<<<<

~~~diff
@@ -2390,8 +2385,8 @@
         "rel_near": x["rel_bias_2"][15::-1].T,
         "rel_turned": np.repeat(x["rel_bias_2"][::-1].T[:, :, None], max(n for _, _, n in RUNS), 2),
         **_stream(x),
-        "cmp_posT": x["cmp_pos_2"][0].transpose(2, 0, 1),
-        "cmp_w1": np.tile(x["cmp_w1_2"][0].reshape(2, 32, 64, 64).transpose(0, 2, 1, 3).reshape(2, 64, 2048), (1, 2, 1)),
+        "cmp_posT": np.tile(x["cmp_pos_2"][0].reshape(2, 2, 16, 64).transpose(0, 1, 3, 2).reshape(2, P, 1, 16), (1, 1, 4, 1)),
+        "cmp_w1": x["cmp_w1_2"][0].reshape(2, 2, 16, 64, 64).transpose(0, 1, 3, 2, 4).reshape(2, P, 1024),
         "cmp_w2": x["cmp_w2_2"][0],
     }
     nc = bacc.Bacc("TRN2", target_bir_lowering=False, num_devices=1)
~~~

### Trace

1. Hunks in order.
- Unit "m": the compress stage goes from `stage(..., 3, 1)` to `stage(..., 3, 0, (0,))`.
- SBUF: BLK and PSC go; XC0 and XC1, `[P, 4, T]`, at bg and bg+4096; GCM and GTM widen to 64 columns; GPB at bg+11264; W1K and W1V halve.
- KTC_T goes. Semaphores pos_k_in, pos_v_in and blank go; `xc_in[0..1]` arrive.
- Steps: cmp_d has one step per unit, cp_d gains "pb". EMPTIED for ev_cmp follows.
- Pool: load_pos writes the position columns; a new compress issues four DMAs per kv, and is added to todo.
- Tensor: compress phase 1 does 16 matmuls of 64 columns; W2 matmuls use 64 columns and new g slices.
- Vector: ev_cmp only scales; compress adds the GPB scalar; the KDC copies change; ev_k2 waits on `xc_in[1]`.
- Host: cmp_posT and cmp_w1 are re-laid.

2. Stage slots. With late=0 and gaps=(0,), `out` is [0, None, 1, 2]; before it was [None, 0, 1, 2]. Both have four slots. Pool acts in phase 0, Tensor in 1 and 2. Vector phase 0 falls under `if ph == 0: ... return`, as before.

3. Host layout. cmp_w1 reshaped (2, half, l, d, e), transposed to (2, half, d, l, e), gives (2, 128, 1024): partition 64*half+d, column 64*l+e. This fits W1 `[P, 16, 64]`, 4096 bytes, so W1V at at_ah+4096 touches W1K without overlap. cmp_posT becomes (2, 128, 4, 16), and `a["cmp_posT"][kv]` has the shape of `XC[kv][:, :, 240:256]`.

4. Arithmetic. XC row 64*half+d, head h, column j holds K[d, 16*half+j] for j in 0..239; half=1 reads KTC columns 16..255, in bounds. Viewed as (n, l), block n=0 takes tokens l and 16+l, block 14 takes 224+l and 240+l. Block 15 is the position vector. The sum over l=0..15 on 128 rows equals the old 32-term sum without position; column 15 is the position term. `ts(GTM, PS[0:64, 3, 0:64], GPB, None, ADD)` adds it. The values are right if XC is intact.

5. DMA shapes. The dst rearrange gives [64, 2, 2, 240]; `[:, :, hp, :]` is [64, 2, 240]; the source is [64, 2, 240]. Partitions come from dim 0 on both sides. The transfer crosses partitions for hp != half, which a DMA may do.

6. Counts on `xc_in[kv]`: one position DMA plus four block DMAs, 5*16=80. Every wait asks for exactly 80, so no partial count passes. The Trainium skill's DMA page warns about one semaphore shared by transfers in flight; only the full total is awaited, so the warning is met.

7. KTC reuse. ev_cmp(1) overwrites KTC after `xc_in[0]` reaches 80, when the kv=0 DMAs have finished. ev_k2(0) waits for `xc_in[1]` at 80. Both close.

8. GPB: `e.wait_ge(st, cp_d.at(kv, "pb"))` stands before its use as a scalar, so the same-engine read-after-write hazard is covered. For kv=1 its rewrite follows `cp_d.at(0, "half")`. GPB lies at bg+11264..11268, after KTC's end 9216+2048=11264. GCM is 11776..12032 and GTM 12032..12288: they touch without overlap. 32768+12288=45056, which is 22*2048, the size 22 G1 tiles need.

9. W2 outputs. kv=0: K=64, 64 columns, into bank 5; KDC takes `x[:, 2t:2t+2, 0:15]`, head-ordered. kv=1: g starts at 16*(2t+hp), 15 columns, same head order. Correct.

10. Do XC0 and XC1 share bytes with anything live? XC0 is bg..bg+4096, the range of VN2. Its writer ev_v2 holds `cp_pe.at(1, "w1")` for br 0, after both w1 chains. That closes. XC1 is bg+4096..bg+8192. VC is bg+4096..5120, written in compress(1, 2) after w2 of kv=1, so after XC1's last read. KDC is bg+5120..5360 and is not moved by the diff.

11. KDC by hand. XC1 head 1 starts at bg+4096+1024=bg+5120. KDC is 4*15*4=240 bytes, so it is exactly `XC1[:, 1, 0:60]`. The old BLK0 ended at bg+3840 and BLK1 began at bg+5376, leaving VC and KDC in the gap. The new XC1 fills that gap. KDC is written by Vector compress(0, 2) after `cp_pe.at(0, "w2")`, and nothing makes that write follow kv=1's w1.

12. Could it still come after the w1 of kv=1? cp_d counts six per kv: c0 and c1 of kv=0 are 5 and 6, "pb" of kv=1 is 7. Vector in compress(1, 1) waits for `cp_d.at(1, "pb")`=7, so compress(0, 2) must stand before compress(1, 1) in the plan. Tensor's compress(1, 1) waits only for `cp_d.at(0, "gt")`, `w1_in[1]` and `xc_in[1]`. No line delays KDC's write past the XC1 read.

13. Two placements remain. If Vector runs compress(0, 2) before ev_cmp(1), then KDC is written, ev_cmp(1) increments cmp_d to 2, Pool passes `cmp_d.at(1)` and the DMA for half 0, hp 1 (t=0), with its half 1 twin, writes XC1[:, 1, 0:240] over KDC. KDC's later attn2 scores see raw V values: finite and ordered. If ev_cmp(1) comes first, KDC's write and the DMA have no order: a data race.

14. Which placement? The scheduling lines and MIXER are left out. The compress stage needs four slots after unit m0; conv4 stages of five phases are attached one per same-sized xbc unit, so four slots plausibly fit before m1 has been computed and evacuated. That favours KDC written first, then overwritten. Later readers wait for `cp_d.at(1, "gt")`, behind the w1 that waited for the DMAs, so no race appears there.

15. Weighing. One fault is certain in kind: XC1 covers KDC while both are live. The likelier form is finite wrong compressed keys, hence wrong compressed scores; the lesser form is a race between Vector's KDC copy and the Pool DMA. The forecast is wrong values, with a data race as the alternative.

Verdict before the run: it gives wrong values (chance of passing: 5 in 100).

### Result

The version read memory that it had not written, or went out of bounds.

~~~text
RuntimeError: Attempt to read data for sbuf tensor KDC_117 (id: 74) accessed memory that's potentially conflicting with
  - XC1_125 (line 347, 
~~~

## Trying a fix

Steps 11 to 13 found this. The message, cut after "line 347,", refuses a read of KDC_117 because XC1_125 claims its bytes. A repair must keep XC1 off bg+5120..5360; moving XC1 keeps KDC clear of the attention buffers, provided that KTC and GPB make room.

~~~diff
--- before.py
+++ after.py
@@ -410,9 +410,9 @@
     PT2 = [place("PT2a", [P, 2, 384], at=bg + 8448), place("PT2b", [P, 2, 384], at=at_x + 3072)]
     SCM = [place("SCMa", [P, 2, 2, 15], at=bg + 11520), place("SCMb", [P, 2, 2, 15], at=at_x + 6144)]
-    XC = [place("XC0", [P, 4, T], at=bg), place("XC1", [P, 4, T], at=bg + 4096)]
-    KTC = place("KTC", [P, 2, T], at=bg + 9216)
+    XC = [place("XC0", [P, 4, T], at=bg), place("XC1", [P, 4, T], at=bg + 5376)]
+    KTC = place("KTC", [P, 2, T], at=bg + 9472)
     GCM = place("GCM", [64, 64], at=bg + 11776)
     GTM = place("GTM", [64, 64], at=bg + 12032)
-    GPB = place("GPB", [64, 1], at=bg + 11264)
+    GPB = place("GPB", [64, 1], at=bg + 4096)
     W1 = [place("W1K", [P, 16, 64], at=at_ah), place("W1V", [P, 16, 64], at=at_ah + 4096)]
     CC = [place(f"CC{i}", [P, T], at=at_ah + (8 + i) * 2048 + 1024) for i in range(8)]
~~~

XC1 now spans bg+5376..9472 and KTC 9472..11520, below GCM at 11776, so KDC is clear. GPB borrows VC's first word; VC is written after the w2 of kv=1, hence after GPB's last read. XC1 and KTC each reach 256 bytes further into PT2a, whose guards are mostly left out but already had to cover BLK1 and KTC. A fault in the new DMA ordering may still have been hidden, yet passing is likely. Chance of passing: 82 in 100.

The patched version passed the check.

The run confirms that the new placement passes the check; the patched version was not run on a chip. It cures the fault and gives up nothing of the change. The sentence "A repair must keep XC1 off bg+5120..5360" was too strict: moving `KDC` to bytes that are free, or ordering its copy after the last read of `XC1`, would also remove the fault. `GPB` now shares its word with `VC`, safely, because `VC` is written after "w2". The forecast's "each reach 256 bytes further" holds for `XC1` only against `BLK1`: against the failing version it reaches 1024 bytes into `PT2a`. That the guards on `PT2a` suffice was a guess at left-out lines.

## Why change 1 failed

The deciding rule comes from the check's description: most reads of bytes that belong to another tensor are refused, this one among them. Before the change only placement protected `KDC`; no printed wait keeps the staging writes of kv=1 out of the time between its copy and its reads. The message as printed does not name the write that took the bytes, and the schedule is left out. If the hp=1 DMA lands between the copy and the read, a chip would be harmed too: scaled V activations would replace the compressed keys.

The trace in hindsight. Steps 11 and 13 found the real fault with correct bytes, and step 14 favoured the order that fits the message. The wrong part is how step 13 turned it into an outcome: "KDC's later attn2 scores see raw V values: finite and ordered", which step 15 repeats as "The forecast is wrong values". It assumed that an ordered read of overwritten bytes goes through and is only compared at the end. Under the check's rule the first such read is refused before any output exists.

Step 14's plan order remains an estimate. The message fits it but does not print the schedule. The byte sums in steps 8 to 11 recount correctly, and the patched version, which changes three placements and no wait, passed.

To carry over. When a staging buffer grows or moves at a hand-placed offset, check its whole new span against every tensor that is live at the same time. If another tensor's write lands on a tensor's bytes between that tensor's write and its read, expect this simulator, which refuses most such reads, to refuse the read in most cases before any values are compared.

>>>>

◆ Work task
Search the material above for "follows". Pull out each line where it shows up.

◆ Task solution
- Steps: cmp_d has one step per unit, cp_d gains "pb". EMPTIED for ev_cmp follows.
8. GPB: `e.wait_ge(st, cp_d.at(kv, "pb"))` stands before its use as a scalar, so the same-engine read-after-write hazard is covered. For kv=1 its rewrite follows `cp_d.at(0, "half")`. GPB lies at bg+11264..11268, after KTC's end 9216+2048=11264. GCM is 11776..12032 and GTM 12032..12288: they touch without overlap. 32768+12288=45056, which is 22*2048, the size 22 G1 tiles need.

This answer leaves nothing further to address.